> _TASK DESCRIPTION_: Gather every line of the entries that includes the word "four".

══ INFORMATION GIVEN

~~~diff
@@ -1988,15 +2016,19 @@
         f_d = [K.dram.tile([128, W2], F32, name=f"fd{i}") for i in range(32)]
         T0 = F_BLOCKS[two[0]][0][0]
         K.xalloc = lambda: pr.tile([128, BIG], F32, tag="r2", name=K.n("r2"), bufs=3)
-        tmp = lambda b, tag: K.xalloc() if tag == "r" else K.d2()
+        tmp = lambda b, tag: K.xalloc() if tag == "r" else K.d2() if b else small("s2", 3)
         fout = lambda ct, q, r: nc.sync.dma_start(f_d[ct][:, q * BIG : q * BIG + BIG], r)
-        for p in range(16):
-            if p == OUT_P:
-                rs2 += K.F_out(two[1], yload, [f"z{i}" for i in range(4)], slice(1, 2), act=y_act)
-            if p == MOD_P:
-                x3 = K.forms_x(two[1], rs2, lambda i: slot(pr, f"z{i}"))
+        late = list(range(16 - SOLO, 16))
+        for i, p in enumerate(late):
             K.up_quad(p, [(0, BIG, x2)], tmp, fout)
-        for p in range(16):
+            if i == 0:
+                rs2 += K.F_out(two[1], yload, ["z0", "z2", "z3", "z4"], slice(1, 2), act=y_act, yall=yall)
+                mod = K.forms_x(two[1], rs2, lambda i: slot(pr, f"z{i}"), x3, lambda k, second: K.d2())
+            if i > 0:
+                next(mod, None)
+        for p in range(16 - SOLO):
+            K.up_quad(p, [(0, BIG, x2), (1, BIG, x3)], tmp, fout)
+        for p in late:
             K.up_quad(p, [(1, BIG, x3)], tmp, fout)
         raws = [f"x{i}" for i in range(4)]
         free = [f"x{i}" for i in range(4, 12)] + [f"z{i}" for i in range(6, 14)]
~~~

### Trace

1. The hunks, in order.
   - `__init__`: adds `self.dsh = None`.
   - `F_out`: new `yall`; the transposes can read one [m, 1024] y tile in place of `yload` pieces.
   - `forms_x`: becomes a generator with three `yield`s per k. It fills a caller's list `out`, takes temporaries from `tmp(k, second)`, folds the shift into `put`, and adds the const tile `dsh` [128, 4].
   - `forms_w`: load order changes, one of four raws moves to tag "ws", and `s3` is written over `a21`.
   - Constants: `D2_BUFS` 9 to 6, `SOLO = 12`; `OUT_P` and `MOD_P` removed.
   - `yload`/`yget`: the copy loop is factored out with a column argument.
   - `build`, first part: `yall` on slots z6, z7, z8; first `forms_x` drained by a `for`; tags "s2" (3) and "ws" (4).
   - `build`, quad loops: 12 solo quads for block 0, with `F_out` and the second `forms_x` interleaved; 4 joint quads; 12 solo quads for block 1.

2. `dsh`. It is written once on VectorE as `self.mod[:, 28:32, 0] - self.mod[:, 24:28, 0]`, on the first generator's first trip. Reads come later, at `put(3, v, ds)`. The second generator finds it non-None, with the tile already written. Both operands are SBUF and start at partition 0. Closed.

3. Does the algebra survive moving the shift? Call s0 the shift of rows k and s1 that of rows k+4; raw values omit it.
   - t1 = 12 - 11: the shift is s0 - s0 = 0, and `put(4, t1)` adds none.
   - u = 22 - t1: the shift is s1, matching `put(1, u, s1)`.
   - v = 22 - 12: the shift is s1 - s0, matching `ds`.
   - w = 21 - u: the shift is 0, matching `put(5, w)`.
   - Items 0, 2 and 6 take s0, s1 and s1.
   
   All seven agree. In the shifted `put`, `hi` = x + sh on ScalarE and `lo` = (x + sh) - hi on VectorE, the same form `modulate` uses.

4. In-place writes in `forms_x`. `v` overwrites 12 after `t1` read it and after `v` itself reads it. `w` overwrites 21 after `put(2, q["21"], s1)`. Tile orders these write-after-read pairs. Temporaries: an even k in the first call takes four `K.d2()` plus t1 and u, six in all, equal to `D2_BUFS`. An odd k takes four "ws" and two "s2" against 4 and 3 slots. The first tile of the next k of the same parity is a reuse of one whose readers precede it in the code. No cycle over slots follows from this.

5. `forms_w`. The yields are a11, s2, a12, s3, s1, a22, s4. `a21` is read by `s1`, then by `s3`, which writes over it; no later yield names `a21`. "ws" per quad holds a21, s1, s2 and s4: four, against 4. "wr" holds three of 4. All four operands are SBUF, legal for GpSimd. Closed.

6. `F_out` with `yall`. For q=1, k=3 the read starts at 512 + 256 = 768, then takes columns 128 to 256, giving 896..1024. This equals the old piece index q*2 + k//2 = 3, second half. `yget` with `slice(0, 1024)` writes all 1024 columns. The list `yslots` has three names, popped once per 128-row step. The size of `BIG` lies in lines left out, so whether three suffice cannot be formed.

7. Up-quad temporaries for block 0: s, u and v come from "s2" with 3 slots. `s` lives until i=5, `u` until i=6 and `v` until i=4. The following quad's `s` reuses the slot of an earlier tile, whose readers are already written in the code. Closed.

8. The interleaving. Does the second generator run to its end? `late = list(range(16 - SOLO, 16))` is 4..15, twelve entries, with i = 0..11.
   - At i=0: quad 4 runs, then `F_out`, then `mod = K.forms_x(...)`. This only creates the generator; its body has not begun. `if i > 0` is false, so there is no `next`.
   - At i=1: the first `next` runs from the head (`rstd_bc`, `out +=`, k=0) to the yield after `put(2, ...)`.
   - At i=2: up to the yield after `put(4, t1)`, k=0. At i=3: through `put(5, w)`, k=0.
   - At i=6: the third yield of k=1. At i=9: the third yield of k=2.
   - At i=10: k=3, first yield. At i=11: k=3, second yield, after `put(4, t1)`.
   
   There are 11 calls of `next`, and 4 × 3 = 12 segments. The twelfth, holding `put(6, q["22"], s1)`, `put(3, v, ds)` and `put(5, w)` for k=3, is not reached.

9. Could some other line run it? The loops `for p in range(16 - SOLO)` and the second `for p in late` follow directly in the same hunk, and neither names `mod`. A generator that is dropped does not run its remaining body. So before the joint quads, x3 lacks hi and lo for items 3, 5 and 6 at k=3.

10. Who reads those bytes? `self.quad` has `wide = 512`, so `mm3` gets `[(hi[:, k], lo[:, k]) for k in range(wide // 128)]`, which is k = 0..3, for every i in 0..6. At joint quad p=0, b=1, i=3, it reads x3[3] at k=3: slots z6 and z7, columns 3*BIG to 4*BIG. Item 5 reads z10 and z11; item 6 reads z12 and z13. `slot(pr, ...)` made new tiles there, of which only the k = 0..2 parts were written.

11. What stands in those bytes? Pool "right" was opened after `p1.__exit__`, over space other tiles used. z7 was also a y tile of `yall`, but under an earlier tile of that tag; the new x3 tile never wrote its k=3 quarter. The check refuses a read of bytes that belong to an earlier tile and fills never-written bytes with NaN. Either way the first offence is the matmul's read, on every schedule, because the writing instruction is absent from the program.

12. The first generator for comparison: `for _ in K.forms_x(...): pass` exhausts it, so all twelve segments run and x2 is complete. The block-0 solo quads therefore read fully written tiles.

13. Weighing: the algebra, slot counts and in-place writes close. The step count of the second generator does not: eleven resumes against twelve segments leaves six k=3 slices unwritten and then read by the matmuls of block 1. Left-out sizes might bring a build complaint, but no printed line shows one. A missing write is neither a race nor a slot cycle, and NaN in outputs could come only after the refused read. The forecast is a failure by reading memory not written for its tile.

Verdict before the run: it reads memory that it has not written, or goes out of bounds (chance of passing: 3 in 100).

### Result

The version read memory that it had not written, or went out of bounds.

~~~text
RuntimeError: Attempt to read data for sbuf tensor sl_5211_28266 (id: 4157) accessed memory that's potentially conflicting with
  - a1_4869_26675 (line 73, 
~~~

════

> _FINISHED TASK_:
   - `forms_w`: load order changes, one of four raws moves to tag "ws", and `s3` is written over `a21`.
4. In-place writes in `forms_x`. `v` overwrites 12 after `t1` read it and after `v` itself reads it. `w` overwrites 21 after `put(2, q["21"], s1)`. Tile orders these write-after-read pairs. Temporaries: an even k in the first call takes four `K.d2()` plus t1 and u, six in all, equal to `D2_BUFS`. An odd k takes four "ws" and two "s2" against 4 and 3 slots. The first tile of the next k of the same parity is a reuse of one whose readers precede it in the code. No cycle over slots follows from this.
5. `forms_w`. The yields are a11, s2, a12, s3, s1, a22, s4. `a21` is read by `s1`, then by `s3`, which writes over it; no later yield names `a21`. "ws" per quad holds a21, s1, s2 and s4: four, against 4. "wr" holds three of 4. All four operands are SBUF, legal for GpSimd. Closed.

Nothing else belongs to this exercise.